Excerpts from a dataset:
------
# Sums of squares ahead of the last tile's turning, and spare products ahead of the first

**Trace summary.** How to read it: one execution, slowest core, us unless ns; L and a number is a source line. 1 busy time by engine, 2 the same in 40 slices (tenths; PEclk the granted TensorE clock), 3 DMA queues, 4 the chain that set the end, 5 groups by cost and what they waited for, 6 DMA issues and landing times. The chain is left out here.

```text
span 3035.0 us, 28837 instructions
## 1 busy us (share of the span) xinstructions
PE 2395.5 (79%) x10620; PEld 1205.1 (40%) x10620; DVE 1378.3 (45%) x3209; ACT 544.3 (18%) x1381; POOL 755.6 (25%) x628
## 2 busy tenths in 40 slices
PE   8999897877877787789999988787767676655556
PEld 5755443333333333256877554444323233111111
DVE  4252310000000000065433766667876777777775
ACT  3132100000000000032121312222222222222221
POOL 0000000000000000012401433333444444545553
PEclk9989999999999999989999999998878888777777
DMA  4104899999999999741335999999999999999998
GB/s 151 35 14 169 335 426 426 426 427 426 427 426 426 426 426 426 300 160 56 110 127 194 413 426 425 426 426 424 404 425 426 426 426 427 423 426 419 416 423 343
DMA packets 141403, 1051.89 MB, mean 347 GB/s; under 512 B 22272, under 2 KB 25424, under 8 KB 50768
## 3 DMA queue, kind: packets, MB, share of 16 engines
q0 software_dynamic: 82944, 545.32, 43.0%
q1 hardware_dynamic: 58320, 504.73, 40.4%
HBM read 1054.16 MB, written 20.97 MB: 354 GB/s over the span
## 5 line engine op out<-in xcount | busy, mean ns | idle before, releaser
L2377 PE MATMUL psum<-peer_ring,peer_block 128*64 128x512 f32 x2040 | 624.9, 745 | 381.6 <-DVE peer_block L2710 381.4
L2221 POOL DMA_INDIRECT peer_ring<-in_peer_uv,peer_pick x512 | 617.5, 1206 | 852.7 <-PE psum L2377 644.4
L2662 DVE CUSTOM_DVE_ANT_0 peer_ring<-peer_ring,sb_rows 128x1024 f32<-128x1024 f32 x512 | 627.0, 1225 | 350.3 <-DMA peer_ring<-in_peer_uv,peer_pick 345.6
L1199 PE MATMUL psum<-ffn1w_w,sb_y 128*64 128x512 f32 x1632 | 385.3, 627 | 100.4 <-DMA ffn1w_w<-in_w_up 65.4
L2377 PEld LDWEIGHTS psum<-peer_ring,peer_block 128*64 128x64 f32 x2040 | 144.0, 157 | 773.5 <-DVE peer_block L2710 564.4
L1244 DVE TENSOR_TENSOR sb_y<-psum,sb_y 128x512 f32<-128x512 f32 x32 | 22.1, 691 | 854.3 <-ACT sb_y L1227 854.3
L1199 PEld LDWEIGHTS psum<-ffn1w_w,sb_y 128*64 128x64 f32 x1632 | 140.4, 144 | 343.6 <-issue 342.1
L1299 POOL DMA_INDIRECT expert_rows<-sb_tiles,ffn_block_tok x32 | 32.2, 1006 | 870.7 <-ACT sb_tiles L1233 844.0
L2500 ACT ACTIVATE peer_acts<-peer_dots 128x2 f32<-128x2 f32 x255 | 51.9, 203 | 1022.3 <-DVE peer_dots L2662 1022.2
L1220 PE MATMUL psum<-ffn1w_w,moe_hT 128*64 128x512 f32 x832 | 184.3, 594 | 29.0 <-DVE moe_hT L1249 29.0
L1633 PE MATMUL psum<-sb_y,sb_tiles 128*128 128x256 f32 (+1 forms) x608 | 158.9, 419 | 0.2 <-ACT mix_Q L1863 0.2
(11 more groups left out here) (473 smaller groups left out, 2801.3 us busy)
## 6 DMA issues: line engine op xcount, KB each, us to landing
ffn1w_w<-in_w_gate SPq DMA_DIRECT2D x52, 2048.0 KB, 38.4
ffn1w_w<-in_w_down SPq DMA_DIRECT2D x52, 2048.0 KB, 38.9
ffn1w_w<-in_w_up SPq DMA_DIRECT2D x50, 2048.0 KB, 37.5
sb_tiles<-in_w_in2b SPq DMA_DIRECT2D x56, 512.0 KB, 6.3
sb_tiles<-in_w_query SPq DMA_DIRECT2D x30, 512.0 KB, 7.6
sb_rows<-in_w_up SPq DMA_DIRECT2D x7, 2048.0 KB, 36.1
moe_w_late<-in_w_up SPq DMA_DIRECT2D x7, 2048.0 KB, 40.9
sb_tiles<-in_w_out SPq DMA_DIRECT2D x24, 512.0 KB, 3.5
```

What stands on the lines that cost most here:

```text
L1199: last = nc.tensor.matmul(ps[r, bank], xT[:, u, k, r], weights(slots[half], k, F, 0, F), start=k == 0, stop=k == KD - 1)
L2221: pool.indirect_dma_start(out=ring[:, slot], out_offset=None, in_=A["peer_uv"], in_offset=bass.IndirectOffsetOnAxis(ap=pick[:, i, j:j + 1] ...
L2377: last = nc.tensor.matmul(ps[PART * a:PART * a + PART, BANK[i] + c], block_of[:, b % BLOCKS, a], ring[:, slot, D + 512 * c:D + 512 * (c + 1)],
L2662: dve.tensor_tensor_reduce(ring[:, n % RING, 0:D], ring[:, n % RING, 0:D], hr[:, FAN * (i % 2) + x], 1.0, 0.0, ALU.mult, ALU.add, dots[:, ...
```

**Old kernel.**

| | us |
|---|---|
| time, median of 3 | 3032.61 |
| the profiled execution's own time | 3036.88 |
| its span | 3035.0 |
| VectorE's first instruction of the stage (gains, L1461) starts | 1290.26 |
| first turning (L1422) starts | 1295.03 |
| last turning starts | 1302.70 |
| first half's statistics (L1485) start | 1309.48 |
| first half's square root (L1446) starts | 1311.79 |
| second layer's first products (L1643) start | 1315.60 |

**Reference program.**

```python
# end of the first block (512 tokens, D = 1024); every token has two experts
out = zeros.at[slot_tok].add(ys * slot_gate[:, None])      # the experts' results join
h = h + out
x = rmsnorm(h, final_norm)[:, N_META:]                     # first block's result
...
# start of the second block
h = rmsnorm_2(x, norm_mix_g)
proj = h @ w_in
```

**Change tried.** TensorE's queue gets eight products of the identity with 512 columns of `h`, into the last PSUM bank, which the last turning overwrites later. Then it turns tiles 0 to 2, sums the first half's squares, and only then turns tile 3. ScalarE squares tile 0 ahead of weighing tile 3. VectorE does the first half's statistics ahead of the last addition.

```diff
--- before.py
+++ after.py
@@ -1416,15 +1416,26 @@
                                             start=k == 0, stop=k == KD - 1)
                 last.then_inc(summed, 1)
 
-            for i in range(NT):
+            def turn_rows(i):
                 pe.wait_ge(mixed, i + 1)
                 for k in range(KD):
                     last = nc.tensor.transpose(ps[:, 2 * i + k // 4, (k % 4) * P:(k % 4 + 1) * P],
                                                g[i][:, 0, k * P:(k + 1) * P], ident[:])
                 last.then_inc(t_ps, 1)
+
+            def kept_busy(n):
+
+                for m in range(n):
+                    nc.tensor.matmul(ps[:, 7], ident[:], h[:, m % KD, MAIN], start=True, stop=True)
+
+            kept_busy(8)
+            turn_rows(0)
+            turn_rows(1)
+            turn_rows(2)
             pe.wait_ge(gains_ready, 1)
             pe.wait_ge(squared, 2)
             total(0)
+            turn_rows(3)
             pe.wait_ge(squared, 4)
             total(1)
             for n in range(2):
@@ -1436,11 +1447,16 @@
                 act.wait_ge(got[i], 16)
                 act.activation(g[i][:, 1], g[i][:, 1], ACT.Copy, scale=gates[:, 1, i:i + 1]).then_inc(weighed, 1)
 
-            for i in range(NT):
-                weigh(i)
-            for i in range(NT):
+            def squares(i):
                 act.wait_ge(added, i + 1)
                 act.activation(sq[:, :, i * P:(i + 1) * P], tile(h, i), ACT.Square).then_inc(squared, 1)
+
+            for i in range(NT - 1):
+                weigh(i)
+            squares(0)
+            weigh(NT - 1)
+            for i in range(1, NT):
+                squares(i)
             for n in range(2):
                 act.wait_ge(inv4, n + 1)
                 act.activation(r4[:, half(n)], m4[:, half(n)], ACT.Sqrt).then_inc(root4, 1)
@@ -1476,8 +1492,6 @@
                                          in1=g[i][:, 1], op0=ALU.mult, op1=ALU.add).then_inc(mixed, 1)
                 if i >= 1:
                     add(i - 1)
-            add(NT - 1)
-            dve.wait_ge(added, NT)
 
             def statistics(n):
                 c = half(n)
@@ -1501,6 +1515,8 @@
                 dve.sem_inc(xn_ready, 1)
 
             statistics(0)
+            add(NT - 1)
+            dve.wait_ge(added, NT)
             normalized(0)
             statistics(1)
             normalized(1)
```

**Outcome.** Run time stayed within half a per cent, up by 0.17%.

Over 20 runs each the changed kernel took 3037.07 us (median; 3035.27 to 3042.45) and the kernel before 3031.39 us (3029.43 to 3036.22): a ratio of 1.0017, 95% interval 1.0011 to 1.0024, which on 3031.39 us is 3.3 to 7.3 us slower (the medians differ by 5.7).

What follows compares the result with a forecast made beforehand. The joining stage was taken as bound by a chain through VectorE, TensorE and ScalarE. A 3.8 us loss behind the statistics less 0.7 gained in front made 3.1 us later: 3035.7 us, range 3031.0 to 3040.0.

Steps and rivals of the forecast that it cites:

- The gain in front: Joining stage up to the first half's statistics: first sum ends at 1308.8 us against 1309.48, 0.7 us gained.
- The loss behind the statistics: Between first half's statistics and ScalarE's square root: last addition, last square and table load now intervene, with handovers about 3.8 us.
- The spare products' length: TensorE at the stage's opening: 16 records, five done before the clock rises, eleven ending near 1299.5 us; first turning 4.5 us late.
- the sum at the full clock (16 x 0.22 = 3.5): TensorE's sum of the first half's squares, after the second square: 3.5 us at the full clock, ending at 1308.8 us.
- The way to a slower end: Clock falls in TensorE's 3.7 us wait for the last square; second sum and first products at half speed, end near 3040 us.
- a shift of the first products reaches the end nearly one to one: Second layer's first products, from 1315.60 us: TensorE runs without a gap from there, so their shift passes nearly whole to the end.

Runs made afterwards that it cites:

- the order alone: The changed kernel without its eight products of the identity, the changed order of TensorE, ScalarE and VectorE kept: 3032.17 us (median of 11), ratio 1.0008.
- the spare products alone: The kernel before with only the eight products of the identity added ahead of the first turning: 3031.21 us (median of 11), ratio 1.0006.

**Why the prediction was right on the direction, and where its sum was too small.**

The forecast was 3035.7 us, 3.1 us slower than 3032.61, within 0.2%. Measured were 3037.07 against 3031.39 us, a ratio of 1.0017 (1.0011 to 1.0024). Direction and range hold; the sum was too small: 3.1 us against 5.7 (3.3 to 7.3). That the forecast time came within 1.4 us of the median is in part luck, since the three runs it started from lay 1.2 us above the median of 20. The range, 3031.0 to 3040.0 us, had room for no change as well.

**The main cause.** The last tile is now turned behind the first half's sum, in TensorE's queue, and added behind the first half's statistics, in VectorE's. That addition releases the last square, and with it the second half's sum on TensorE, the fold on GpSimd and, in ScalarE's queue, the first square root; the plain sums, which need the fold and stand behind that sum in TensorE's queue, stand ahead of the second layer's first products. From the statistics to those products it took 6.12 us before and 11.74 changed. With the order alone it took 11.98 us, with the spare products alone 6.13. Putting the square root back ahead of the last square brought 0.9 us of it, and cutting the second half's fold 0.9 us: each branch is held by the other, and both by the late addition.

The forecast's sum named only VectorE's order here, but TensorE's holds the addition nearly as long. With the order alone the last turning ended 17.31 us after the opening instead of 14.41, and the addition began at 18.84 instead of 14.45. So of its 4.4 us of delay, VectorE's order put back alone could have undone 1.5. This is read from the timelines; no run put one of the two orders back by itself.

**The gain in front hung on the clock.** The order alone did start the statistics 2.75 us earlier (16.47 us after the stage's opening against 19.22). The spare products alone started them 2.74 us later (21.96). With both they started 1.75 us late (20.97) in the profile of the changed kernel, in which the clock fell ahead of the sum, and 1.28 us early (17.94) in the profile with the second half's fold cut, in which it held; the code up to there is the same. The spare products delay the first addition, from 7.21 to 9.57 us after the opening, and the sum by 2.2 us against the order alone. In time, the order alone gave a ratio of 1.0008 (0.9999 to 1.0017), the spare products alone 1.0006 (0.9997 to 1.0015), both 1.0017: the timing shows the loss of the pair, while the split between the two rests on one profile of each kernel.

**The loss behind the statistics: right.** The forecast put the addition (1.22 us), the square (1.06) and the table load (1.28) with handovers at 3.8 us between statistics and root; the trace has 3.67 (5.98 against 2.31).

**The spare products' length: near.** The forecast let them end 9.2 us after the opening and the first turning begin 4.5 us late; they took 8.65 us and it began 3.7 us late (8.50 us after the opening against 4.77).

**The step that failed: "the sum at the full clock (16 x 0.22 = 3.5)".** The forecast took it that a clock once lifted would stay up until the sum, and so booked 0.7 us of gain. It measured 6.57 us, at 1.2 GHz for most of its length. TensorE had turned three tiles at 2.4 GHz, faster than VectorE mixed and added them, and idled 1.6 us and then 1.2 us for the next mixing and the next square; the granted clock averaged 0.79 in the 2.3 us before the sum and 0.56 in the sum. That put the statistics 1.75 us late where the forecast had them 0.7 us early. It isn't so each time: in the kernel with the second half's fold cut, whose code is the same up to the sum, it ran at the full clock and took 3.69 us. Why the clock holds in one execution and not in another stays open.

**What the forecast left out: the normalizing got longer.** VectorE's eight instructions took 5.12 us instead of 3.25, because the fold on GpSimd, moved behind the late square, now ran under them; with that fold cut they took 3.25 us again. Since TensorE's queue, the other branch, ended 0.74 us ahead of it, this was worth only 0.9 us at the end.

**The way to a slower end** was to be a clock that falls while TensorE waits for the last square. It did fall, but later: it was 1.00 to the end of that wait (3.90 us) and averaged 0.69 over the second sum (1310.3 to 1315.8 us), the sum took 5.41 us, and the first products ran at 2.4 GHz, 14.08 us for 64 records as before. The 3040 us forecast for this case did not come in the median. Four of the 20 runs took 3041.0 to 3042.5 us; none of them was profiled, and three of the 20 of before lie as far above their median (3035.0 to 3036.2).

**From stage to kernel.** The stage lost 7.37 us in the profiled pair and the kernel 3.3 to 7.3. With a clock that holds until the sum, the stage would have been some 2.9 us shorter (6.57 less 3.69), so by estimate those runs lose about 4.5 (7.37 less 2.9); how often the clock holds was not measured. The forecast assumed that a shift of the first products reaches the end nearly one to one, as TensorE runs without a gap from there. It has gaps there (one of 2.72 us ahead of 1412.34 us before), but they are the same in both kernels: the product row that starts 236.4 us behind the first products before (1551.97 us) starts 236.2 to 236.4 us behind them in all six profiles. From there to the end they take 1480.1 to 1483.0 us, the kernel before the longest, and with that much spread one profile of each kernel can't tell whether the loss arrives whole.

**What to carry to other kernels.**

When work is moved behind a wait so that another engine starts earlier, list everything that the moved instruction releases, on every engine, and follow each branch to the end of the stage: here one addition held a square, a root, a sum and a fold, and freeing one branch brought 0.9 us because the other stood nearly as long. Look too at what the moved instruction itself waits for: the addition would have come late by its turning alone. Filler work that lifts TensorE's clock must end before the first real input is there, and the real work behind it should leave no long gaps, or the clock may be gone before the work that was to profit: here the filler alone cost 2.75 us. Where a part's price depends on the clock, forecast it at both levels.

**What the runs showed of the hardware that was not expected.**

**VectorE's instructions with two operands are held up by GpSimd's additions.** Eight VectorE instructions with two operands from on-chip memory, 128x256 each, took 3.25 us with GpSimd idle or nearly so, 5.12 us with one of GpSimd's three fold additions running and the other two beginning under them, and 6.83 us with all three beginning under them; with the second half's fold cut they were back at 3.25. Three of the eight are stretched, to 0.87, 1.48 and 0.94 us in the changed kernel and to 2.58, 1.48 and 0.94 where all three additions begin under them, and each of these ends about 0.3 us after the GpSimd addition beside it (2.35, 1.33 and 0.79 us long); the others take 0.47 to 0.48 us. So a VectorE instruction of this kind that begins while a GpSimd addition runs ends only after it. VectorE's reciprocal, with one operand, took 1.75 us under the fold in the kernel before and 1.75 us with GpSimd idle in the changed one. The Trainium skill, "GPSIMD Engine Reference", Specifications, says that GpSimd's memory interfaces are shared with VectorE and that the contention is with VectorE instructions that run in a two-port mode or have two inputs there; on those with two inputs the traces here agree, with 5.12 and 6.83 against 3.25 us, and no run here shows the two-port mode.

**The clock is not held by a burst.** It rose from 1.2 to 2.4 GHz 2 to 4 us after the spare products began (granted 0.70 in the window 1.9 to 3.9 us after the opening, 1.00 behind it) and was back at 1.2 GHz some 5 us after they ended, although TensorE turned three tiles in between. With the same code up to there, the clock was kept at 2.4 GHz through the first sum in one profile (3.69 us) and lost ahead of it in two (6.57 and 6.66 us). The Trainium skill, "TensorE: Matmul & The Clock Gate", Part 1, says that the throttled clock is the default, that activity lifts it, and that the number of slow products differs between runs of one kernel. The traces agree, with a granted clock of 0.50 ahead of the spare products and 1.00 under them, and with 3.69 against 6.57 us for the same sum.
------
**Task objective**
Locate the word "mult" in the records above, and return each line that has it.

**Task answer**
L2662: dve.tensor_tensor_reduce(ring[:, n % RING, 0:D], ring[:, n % RING, 0:D], hr[:, FAN * (i % 2) + x], 1.0, 0.0, ALU.mult, ALU.add, dots[:, ...
                                          in1=g[i][:, 1], op0=ALU.mult, op1=ALU.add).then_inc(mixed, 1)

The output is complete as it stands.